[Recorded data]

+++

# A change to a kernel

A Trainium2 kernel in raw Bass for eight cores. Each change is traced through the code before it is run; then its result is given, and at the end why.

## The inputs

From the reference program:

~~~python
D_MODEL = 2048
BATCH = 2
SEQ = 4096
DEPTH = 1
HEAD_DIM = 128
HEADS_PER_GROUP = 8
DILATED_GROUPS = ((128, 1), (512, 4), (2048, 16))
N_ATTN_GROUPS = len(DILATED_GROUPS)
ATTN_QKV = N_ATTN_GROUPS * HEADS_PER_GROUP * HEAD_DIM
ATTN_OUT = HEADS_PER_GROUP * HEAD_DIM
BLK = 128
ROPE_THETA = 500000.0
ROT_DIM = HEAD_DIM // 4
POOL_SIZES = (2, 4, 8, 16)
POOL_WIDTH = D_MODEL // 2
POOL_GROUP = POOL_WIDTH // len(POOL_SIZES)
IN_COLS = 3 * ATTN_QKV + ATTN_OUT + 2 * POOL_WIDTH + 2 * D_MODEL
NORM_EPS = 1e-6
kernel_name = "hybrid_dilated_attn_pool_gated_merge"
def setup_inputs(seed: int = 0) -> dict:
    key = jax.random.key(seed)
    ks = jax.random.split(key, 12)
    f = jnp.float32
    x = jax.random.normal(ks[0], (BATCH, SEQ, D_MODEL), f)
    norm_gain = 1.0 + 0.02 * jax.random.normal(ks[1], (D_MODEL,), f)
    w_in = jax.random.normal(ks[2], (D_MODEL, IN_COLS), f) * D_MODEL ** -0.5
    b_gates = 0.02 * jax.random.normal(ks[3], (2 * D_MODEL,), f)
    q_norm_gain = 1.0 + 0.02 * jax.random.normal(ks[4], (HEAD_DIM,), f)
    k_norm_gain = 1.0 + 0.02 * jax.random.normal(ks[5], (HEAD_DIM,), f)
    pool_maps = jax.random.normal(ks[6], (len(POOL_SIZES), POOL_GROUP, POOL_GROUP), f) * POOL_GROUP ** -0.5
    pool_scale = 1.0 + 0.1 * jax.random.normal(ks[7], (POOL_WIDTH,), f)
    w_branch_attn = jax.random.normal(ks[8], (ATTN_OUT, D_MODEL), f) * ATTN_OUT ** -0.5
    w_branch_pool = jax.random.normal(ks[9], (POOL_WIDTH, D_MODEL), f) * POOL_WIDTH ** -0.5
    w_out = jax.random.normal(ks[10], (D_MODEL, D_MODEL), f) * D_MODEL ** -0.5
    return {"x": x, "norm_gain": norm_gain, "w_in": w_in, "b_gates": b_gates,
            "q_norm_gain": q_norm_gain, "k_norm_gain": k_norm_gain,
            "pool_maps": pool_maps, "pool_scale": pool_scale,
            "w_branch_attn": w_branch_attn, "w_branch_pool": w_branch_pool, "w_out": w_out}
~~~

+++

The task: Please transcribe only the lines in the records above running from the line that has "From the reference" through the line that has "norm_gain = 1.0 + 0.02 * jax.random.normal(ks[1], (D_MODEL,), f)", both included, exactly as they appear.

Answer to this task:
From the reference program:

~~~python
D_MODEL = 2048
BATCH = 2
SEQ = 4096
DEPTH = 1
HEAD_DIM = 128
HEADS_PER_GROUP = 8
DILATED_GROUPS = ((128, 1), (512, 4), (2048, 16))
N_ATTN_GROUPS = len(DILATED_GROUPS)
ATTN_QKV = N_ATTN_GROUPS * HEADS_PER_GROUP * HEAD_DIM
ATTN_OUT = HEADS_PER_GROUP * HEAD_DIM
BLK = 128
ROPE_THETA = 500000.0
ROT_DIM = HEAD_DIM // 4
POOL_SIZES = (2, 4, 8, 16)
POOL_WIDTH = D_MODEL // 2
POOL_GROUP = POOL_WIDTH // len(POOL_SIZES)
IN_COLS = 3 * ATTN_QKV + ATTN_OUT + 2 * POOL_WIDTH + 2 * D_MODEL
NORM_EPS = 1e-6
kernel_name = "hybrid_dilated_attn_pool_gated_merge"
def setup_inputs(seed: int = 0) -> dict:
    key = jax.random.key(seed)
    ks = jax.random.split(key, 12)
    f = jnp.float32
    x = jax.random.normal(ks[0], (BATCH, SEQ, D_MODEL), f)
    norm_gain = 1.0 + 0.02 * jax.random.normal(ks[1], (D_MODEL,), f)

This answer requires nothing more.